● **Records to use**
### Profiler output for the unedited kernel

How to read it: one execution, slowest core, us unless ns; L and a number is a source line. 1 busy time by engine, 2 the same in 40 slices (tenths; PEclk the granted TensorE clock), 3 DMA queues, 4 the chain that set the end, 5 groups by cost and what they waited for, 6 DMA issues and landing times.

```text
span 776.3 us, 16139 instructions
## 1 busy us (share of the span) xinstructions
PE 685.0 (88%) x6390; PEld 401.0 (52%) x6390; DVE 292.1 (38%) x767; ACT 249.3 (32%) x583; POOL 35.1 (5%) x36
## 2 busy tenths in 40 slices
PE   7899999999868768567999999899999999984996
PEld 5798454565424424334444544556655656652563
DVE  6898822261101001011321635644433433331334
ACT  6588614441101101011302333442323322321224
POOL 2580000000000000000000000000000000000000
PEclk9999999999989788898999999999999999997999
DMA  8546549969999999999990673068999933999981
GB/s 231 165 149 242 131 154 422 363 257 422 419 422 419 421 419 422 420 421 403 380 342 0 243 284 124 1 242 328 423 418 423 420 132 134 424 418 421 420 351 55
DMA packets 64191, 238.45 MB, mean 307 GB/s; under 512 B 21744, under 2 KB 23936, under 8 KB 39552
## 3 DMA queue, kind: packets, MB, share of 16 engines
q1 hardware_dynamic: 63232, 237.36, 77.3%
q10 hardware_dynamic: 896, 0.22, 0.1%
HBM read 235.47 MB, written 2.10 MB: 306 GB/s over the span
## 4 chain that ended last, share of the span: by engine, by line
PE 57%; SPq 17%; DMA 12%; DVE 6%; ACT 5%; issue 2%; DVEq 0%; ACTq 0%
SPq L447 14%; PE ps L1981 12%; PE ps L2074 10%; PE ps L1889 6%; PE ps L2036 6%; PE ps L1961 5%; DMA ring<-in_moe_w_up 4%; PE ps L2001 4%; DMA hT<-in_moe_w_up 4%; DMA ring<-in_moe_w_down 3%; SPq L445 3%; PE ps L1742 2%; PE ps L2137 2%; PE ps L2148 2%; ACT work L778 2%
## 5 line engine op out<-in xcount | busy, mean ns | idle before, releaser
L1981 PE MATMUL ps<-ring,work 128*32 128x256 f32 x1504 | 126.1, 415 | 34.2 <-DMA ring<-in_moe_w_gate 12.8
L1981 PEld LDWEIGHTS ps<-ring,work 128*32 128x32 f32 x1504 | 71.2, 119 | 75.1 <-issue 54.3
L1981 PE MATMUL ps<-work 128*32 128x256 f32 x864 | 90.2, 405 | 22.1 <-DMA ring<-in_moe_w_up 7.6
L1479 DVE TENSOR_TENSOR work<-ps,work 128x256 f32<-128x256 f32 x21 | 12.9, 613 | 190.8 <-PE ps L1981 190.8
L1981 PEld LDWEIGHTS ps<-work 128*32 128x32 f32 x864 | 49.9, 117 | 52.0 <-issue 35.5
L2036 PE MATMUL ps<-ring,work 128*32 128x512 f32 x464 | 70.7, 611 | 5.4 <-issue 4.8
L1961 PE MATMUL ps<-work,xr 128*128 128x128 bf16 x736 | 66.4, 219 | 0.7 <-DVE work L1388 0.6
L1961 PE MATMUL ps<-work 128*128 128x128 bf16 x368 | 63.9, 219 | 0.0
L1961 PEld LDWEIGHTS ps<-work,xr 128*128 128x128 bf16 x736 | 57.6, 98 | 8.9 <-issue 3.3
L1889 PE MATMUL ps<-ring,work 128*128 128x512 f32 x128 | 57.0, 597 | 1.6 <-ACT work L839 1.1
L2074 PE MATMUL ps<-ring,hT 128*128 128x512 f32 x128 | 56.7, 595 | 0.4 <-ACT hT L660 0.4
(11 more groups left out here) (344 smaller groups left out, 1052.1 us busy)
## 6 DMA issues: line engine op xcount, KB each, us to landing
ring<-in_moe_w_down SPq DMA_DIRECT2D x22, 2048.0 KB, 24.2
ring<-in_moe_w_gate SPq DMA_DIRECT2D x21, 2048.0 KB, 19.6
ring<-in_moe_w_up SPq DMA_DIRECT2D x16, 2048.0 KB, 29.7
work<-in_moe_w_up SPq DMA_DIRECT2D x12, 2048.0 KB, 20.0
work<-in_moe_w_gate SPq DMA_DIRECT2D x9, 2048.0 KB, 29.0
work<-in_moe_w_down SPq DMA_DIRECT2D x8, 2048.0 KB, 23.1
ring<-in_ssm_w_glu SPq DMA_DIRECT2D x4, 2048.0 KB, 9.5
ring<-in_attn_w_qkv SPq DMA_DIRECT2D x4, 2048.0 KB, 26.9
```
---
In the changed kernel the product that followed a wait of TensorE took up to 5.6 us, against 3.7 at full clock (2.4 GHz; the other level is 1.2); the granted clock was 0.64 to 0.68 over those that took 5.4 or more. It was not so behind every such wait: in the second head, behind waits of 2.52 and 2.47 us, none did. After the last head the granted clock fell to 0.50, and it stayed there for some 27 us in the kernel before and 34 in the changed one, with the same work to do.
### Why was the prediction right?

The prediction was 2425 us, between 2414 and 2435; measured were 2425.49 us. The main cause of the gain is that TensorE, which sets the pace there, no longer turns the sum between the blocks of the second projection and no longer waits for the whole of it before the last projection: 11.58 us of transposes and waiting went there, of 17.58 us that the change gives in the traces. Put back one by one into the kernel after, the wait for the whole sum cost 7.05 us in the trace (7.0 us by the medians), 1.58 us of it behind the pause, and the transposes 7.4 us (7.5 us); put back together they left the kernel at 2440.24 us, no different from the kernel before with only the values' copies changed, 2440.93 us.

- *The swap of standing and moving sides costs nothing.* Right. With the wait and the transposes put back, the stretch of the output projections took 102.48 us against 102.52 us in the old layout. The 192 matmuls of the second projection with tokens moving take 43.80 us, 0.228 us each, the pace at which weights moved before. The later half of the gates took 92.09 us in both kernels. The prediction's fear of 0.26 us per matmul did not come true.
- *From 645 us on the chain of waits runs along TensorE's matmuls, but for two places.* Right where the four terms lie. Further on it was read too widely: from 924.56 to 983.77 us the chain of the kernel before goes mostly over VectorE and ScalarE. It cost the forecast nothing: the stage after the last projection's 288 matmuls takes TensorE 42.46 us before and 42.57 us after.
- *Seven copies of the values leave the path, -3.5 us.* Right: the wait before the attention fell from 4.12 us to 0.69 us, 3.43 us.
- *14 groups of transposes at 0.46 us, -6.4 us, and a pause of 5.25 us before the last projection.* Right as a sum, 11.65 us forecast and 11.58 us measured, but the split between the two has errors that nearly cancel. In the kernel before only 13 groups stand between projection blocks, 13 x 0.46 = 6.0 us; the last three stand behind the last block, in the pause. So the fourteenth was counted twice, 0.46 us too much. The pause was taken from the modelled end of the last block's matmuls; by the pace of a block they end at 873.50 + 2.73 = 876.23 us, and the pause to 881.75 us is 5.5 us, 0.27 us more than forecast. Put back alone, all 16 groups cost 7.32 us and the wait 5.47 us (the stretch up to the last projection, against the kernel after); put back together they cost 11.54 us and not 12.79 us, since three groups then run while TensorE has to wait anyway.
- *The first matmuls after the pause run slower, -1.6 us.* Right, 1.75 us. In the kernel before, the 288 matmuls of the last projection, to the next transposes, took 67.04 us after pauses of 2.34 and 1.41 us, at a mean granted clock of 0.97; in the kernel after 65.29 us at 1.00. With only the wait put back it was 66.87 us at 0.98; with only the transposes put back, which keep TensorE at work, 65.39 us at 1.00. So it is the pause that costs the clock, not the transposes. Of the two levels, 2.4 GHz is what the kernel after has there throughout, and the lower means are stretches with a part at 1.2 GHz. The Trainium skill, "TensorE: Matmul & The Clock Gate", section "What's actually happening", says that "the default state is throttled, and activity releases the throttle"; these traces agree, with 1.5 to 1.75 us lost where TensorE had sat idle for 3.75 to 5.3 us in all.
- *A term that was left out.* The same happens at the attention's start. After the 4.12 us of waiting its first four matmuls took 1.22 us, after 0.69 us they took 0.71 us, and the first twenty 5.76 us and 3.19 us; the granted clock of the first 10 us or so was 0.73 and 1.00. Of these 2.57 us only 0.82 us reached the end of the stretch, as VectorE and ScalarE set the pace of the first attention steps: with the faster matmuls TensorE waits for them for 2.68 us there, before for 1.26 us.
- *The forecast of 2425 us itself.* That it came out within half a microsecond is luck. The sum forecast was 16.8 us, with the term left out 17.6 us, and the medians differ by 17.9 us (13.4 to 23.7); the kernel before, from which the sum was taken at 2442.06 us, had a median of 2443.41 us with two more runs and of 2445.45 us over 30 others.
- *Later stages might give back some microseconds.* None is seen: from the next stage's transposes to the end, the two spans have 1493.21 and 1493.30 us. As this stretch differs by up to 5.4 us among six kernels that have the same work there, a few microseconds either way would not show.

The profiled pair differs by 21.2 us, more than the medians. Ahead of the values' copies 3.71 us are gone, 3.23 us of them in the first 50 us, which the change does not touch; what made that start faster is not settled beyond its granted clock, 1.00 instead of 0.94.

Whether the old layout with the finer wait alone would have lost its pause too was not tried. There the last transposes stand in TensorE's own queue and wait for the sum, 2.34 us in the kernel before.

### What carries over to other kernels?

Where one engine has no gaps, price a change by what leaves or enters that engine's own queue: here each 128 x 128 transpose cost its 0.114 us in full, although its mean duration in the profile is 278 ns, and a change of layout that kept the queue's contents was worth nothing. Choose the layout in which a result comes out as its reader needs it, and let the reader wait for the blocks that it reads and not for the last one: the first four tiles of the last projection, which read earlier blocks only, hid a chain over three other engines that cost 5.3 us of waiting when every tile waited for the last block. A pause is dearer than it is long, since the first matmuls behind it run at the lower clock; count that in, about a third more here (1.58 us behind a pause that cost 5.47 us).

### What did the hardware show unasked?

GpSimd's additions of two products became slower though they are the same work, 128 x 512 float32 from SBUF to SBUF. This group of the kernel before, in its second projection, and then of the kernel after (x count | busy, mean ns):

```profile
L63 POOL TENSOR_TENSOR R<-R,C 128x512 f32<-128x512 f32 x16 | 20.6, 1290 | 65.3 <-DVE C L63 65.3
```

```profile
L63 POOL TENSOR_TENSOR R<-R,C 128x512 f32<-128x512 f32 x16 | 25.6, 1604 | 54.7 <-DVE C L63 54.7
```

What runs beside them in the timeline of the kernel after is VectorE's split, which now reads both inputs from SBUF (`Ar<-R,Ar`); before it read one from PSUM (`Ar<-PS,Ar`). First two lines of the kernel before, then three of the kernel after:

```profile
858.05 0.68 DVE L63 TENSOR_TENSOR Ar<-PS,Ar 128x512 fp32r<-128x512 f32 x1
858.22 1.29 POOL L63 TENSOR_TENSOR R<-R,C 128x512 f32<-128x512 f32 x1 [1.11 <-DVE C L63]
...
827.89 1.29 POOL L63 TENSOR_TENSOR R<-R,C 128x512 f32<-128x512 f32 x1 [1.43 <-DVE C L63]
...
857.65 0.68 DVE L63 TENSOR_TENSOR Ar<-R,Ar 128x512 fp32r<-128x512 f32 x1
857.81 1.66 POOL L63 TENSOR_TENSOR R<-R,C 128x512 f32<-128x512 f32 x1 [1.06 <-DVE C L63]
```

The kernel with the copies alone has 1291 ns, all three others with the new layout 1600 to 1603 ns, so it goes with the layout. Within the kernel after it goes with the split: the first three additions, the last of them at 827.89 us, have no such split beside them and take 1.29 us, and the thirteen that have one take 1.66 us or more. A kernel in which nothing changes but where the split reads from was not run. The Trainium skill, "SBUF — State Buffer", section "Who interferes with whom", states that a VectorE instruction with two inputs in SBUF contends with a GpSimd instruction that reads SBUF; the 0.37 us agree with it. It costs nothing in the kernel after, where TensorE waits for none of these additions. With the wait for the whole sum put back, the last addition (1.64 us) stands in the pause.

● **Exercise objective**
Scan the data for lines containing "xcount" and copy all of them.

● **Response**
## 5 line engine op out<-in xcount | busy, mean ns | idle before, releaser
## 6 DMA issues: line engine op xcount, KB each, us to landing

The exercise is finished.